**Exercise description:** Take the entries that follow and return exactly the lines from the one holding "runs what is" through the one holding "has 32 pieces.", both included. Nothing else is needed.
[Opening Records section]
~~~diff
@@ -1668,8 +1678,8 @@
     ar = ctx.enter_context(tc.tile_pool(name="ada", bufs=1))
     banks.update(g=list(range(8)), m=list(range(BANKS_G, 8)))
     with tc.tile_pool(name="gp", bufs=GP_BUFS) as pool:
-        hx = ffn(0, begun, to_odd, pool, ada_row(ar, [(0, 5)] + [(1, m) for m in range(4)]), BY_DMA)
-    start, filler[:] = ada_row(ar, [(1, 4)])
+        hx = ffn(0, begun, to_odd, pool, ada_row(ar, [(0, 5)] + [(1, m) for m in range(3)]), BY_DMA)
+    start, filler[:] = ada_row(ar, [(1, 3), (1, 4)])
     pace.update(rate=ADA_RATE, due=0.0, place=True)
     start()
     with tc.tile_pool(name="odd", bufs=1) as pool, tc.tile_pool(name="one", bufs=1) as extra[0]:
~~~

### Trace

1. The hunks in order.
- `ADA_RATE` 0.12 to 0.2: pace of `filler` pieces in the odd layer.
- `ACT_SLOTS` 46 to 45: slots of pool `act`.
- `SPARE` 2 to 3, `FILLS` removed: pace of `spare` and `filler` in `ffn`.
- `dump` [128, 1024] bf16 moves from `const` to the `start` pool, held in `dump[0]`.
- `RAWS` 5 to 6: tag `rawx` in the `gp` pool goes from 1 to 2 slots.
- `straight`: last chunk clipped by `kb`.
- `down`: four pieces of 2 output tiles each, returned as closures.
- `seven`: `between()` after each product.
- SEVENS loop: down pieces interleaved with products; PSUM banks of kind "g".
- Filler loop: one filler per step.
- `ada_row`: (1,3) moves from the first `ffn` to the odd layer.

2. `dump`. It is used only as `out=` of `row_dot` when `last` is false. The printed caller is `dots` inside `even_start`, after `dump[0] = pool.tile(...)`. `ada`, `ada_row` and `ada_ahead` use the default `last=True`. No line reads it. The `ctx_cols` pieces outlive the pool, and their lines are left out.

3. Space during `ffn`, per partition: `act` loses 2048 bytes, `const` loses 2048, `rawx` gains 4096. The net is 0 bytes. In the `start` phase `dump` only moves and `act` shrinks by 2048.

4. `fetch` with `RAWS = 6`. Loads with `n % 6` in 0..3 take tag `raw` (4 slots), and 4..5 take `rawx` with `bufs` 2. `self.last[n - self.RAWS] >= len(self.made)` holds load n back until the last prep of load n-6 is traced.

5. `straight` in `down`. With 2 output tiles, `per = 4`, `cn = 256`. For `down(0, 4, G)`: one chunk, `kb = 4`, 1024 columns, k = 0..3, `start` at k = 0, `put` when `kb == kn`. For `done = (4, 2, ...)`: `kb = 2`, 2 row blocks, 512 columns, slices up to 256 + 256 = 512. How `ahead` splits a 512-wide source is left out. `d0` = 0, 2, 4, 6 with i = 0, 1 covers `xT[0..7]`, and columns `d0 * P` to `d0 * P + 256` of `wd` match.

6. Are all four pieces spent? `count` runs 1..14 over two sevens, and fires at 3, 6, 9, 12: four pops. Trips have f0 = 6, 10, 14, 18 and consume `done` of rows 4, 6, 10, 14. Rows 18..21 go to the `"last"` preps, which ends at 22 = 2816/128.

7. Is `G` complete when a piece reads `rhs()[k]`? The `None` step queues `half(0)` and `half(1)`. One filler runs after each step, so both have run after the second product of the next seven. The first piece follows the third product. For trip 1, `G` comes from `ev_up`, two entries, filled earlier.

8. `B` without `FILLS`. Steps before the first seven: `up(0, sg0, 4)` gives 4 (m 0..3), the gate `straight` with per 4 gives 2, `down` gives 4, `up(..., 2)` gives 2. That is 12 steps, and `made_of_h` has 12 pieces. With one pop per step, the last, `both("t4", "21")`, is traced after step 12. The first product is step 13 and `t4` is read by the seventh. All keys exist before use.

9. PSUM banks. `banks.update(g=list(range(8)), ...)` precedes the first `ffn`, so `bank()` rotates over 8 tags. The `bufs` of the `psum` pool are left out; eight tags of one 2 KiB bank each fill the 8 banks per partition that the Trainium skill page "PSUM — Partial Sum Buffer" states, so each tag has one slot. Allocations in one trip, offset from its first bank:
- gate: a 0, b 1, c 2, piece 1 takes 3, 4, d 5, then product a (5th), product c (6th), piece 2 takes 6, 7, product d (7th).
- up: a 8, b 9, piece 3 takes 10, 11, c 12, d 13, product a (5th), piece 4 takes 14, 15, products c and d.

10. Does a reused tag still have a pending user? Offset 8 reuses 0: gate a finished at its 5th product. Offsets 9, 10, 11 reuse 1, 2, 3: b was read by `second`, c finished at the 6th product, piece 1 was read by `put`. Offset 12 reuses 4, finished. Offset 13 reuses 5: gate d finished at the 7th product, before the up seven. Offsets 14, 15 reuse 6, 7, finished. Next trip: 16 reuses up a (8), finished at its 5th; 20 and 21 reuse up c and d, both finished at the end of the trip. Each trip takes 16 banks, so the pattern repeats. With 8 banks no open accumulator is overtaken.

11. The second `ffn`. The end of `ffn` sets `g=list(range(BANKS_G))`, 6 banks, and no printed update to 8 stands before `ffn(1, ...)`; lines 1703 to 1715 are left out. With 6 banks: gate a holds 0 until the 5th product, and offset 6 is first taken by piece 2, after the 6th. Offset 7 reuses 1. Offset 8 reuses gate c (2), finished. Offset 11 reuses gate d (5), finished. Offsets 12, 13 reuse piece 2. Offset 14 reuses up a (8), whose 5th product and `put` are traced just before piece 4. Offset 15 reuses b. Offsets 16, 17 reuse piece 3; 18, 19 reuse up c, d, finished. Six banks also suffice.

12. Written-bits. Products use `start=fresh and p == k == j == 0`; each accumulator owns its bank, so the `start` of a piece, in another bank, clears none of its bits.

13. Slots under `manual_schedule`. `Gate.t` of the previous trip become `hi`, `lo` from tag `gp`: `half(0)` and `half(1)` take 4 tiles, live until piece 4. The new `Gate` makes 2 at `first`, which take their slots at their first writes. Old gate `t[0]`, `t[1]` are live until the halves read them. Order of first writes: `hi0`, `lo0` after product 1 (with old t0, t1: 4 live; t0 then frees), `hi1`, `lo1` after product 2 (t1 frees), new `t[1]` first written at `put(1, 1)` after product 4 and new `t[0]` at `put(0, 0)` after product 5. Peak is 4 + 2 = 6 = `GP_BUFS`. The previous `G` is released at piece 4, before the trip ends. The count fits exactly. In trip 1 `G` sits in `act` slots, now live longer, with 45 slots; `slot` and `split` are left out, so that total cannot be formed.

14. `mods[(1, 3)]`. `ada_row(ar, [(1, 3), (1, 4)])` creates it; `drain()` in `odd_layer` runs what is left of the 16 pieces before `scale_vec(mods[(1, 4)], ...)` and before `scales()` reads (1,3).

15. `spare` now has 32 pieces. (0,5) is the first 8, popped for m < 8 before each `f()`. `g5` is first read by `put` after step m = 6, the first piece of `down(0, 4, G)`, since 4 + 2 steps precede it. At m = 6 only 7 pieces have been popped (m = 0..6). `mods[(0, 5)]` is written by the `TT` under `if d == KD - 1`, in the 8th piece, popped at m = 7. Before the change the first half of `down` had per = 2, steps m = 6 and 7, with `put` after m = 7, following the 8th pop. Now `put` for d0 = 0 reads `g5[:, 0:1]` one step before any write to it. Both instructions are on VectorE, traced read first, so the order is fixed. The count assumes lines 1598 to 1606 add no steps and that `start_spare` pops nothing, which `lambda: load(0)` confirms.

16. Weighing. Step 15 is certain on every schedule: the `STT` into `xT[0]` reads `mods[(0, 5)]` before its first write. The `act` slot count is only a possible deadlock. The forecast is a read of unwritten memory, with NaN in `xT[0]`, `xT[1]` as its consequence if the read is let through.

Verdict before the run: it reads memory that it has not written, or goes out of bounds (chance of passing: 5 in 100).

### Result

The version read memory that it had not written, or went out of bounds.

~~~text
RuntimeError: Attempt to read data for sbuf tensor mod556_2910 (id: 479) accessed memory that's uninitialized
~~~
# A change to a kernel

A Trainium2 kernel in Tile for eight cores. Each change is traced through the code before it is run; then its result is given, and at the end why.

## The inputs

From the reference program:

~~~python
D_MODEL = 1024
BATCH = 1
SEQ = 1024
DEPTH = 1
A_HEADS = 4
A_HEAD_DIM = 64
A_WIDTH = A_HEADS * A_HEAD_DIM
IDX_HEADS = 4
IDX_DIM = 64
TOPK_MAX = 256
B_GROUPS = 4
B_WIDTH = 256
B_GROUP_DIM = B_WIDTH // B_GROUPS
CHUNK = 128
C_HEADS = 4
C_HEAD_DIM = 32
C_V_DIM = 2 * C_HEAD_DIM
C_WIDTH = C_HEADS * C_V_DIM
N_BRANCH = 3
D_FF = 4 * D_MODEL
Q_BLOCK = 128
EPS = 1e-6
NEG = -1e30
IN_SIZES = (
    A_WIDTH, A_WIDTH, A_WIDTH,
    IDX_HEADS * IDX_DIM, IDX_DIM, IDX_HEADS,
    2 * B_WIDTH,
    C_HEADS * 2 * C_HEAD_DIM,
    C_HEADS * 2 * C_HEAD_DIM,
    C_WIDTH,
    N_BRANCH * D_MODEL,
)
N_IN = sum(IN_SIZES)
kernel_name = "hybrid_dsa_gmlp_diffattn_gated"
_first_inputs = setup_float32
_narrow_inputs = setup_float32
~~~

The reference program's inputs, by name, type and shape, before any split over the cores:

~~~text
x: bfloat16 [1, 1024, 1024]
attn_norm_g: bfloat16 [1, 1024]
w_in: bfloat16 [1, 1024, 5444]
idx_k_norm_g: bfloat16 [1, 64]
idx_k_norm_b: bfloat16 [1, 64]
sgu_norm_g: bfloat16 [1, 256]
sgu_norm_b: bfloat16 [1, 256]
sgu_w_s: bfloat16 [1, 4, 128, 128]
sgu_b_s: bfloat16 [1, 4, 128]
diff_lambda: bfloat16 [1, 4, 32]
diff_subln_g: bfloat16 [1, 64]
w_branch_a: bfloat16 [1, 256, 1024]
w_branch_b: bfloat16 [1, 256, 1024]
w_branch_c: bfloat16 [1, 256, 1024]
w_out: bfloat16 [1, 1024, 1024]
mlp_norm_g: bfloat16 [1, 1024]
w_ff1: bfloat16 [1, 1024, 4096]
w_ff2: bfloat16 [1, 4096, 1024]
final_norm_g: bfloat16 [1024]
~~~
[Closing Records section]
**Solution to this exercise:**
14. `mods[(1, 3)]`. `ada_row(ar, [(1, 3), (1, 4)])` creates it; `drain()` in `odd_layer` runs what is left of the 16 pieces before `scale_vec(mods[(1, 4)], ...)` and before `scales()` reads (1,3).

15. `spare` now has 32 pieces. (0,5) is the first 8, popped for m < 8 before each `f()`. `g5` is first read by `put` after step m = 6, the first piece of `down(0, 4, G)`, since 4 + 2 steps precede it. At m = 6 only 7 pieces have been popped (m = 0..6). `mods[(0, 5)]` is written by the `TT` under `if d == KD - 1`, in the 8th piece, popped at m = 7. Before the change the first half of `down` had per = 2, steps m = 6 and 7, with `put` after m = 7, following the 8th pop. Now `put` for d0 = 0 reads `g5[:, 0:1]` one step before any write to it. Both instructions are on VectorE, traced read first, so the order is fixed. The count assumes lines 1598 to 1606 add no steps and that `start_spare` pops nothing, which `lambda: load(0)` confirms.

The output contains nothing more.